Work instruction: Before answering, work out how many lines below contain the string "activation"; the reply is that number alone.

---------- Records for this task ----------

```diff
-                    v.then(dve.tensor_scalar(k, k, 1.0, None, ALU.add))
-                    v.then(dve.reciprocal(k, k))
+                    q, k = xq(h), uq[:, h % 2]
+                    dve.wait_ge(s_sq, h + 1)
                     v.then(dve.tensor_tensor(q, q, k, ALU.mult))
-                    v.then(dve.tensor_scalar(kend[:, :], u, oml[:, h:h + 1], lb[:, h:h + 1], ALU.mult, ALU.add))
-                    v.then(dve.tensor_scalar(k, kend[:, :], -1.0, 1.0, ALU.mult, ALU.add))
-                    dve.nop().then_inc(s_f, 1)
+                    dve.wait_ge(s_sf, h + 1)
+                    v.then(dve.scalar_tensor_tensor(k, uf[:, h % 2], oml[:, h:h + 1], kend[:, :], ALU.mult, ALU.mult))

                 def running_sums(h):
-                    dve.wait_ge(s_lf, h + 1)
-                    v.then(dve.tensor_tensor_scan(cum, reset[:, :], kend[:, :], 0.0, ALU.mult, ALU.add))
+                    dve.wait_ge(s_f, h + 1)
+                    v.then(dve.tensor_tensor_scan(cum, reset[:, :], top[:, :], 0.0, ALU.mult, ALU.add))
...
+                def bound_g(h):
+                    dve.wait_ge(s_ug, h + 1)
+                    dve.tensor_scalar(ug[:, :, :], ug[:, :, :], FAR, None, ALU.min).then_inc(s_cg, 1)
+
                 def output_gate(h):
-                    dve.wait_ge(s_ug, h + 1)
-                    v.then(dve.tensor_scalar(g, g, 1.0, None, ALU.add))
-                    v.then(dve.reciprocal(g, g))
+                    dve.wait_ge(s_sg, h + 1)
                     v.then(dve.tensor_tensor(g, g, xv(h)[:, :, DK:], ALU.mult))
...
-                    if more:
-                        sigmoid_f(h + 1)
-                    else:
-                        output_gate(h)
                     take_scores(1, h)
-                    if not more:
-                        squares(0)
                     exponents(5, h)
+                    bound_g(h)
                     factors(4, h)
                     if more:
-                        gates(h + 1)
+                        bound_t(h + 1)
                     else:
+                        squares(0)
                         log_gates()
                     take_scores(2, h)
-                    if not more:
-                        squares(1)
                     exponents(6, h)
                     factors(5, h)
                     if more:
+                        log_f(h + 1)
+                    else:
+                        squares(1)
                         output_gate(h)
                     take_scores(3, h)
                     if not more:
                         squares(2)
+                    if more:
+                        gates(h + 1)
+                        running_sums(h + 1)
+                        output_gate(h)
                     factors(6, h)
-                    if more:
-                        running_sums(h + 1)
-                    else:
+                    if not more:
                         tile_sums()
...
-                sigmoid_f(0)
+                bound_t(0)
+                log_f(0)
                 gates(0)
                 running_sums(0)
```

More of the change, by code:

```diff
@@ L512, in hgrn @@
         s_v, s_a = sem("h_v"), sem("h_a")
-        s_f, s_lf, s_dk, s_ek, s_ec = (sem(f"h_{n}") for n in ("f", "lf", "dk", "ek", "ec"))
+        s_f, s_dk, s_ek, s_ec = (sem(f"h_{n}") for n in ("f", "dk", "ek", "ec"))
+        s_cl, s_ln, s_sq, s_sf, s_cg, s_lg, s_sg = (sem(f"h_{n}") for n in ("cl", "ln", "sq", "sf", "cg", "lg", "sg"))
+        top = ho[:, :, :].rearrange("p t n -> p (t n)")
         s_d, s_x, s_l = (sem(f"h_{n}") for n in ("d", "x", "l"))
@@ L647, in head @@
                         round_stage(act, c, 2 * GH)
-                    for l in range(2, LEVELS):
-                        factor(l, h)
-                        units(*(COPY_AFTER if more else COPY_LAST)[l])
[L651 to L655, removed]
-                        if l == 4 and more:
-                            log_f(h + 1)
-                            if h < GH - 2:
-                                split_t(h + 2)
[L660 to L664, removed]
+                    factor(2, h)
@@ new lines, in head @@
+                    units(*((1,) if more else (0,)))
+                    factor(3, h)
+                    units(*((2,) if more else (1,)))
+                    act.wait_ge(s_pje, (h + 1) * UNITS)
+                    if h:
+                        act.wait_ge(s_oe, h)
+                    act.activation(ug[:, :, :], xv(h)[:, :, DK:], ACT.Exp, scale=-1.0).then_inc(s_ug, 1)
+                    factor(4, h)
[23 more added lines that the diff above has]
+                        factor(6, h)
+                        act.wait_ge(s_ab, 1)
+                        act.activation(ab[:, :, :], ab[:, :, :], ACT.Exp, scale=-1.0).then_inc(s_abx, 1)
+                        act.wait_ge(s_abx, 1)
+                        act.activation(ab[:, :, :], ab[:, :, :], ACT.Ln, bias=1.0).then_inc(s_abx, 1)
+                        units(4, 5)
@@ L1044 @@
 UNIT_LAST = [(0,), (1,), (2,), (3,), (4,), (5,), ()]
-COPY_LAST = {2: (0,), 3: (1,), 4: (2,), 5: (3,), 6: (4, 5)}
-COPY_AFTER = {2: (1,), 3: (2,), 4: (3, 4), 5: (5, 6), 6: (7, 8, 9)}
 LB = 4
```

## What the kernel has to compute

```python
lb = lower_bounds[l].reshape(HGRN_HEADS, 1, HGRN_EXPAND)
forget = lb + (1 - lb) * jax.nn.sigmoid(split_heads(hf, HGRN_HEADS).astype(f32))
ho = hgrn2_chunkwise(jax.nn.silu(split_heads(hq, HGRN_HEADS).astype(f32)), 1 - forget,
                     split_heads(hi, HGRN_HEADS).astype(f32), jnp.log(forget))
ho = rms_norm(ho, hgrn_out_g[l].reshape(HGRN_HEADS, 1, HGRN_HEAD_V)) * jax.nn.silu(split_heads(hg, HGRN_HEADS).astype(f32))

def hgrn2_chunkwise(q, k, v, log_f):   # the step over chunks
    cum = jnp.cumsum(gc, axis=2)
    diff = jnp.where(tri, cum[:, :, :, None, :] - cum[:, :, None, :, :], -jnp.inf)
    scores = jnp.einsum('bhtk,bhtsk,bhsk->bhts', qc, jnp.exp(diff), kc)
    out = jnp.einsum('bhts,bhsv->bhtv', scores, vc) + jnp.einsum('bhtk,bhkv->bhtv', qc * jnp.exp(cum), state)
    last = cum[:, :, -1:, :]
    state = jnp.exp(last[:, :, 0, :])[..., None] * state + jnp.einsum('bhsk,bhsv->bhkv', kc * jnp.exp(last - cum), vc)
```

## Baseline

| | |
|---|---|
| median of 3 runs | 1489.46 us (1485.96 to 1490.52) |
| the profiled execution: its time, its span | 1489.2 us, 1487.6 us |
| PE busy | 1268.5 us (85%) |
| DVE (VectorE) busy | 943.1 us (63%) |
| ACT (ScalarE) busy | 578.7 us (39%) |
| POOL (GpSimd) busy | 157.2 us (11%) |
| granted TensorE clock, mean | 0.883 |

----------

Exercise solution: 3